> Data excerpts

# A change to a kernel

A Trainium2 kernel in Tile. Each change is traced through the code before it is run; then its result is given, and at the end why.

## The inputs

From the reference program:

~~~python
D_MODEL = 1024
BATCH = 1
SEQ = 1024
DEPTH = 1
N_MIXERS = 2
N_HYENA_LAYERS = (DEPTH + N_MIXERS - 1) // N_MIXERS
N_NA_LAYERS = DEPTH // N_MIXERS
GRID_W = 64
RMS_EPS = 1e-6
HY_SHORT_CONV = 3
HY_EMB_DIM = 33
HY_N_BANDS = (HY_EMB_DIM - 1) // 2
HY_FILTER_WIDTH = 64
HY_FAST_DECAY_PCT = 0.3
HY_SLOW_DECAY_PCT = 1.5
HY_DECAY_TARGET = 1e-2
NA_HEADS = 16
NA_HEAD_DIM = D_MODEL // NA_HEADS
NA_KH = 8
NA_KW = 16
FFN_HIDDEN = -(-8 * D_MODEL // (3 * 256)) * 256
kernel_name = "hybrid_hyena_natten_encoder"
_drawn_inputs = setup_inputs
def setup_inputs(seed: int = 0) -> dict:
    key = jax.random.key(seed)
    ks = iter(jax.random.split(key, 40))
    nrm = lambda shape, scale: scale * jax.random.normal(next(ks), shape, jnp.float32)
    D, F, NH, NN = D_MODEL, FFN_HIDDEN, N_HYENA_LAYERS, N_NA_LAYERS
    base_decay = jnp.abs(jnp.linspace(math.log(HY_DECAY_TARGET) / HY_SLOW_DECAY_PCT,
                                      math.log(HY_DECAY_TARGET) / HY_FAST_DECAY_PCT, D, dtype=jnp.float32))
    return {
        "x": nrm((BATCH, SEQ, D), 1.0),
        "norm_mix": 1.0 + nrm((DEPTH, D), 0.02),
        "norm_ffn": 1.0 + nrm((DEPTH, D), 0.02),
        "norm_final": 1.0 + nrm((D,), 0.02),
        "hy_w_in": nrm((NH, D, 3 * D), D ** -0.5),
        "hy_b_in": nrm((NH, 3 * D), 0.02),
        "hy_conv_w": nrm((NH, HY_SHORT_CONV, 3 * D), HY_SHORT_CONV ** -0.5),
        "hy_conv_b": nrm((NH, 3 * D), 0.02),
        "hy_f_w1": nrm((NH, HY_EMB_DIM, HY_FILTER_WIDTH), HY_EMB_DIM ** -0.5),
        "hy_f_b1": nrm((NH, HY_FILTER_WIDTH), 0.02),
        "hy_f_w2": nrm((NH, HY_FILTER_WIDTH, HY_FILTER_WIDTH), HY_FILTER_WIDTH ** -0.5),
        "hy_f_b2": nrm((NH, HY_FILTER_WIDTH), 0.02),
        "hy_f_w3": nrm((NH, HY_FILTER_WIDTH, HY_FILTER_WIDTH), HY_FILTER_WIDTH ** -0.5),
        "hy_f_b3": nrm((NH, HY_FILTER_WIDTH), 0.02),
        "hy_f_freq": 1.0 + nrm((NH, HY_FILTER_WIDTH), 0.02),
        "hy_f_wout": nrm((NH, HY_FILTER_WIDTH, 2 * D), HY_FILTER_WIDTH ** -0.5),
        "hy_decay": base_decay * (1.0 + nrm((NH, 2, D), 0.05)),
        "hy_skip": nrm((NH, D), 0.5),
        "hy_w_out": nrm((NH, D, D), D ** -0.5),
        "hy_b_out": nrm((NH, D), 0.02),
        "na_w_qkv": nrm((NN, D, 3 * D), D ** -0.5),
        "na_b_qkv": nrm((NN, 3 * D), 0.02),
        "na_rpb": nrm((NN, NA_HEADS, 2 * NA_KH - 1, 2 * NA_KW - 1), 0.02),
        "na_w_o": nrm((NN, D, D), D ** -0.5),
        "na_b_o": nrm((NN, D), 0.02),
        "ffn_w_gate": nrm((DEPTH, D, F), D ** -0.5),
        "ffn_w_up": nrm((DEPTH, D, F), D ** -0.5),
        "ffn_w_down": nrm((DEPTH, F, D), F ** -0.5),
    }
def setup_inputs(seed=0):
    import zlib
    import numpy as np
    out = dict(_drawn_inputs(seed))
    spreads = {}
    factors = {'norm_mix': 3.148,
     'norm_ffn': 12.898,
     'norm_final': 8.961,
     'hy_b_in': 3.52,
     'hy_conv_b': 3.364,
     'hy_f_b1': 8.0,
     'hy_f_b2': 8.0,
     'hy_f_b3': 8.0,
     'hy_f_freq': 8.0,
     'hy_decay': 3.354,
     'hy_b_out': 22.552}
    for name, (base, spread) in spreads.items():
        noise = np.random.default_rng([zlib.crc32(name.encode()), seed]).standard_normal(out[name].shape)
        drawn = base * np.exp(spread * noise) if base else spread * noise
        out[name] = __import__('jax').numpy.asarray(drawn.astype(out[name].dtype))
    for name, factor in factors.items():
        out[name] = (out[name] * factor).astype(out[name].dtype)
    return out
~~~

> Work request
Extract the full listing above without alteration.

> Finished exercise
# A change to a kernel

A Trainium2 kernel in Tile. Each change is traced through the code before it is run; then its result is given, and at the end why.

## The inputs

From the reference program:

~~~python
D_MODEL = 1024
BATCH = 1
SEQ = 1024
DEPTH = 1
N_MIXERS = 2
N_HYENA_LAYERS = (DEPTH + N_MIXERS - 1) // N_MIXERS
N_NA_LAYERS = DEPTH // N_MIXERS
GRID_W = 64
RMS_EPS = 1e-6
HY_SHORT_CONV = 3
HY_EMB_DIM = 33
HY_N_BANDS = (HY_EMB_DIM - 1) // 2
HY_FILTER_WIDTH = 64
HY_FAST_DECAY_PCT = 0.3
HY_SLOW_DECAY_PCT = 1.5
HY_DECAY_TARGET = 1e-2
NA_HEADS = 16
NA_HEAD_DIM = D_MODEL // NA_HEADS
NA_KH = 8
NA_KW = 16
FFN_HIDDEN = -(-8 * D_MODEL // (3 * 256)) * 256
kernel_name = "hybrid_hyena_natten_encoder"
_drawn_inputs = setup_inputs
def setup_inputs(seed: int = 0) -> dict:
    key = jax.random.key(seed)
    ks = iter(jax.random.split(key, 40))
    nrm = lambda shape, scale: scale * jax.random.normal(next(ks), shape, jnp.float32)
    D, F, NH, NN = D_MODEL, FFN_HIDDEN, N_HYENA_LAYERS, N_NA_LAYERS
    base_decay = jnp.abs(jnp.linspace(math.log(HY_DECAY_TARGET) / HY_SLOW_DECAY_PCT,
                                      math.log(HY_DECAY_TARGET) / HY_FAST_DECAY_PCT, D, dtype=jnp.float32))
    return {
        "x": nrm((BATCH, SEQ, D), 1.0),
        "norm_mix": 1.0 + nrm((DEPTH, D), 0.02),
        "norm_ffn": 1.0 + nrm((DEPTH, D), 0.02),
        "norm_final": 1.0 + nrm((D,), 0.02),
        "hy_w_in": nrm((NH, D, 3 * D), D ** -0.5),
        "hy_b_in": nrm((NH, 3 * D), 0.02),
        "hy_conv_w": nrm((NH, HY_SHORT_CONV, 3 * D), HY_SHORT_CONV ** -0.5),
        "hy_conv_b": nrm((NH, 3 * D), 0.02),
        "hy_f_w1": nrm((NH, HY_EMB_DIM, HY_FILTER_WIDTH), HY_EMB_DIM ** -0.5),
        "hy_f_b1": nrm((NH, HY_FILTER_WIDTH), 0.02),
        "hy_f_w2": nrm((NH, HY_FILTER_WIDTH, HY_FILTER_WIDTH), HY_FILTER_WIDTH ** -0.5),
        "hy_f_b2": nrm((NH, HY_FILTER_WIDTH), 0.02),
        "hy_f_w3": nrm((NH, HY_FILTER_WIDTH, HY_FILTER_WIDTH), HY_FILTER_WIDTH ** -0.5),
        "hy_f_b3": nrm((NH, HY_FILTER_WIDTH), 0.02),
        "hy_f_freq": 1.0 + nrm((NH, HY_FILTER_WIDTH), 0.02),
        "hy_f_wout": nrm((NH, HY_FILTER_WIDTH, 2 * D), HY_FILTER_WIDTH ** -0.5),
        "hy_decay": base_decay * (1.0 + nrm((NH, 2, D), 0.05)),
        "hy_skip": nrm((NH, D), 0.5),
        "hy_w_out": nrm((NH, D, D), D ** -0.5),
        "hy_b_out": nrm((NH, D), 0.02),
        "na_w_qkv": nrm((NN, D, 3 * D), D ** -0.5),
        "na_b_qkv": nrm((NN, 3 * D), 0.02),
        "na_rpb": nrm((NN, NA_HEADS, 2 * NA_KH - 1, 2 * NA_KW - 1), 0.02),
        "na_w_o": nrm((NN, D, D), D ** -0.5),
        "na_b_o": nrm((NN, D), 0.02),
        "ffn_w_gate": nrm((DEPTH, D, F), D ** -0.5),
        "ffn_w_up": nrm((DEPTH, D, F), D ** -0.5),
        "ffn_w_down": nrm((DEPTH, F, D), F ** -0.5),
    }
def setup_inputs(seed=0):
    import zlib
    import numpy as np
    out = dict(_drawn_inputs(seed))
    spreads = {}
    factors = {'norm_mix': 3.148,
     'norm_ffn': 12.898,
     'norm_final': 8.961,
     'hy_b_in': 3.52,
     'hy_conv_b': 3.364,
     'hy_f_b1': 8.0,
     'hy_f_b2': 8.0,
     'hy_f_b3': 8.0,
     'hy_f_freq': 8.0,
     'hy_decay': 3.354,
     'hy_b_out': 22.552}
    for name, (base, spread) in spreads.items():
        noise = np.random.default_rng([zlib.crc32(name.encode()), seed]).standard_normal(out[name].shape)
        drawn = base * np.exp(spread * noise) if base else spread * noise
        out[name] = __import__('jax').numpy.asarray(drawn.astype(out[name].dtype))
    for name, factor in factors.items():
        out[name] = (out[name] * factor).astype(out[name].dtype)
    return out
~~~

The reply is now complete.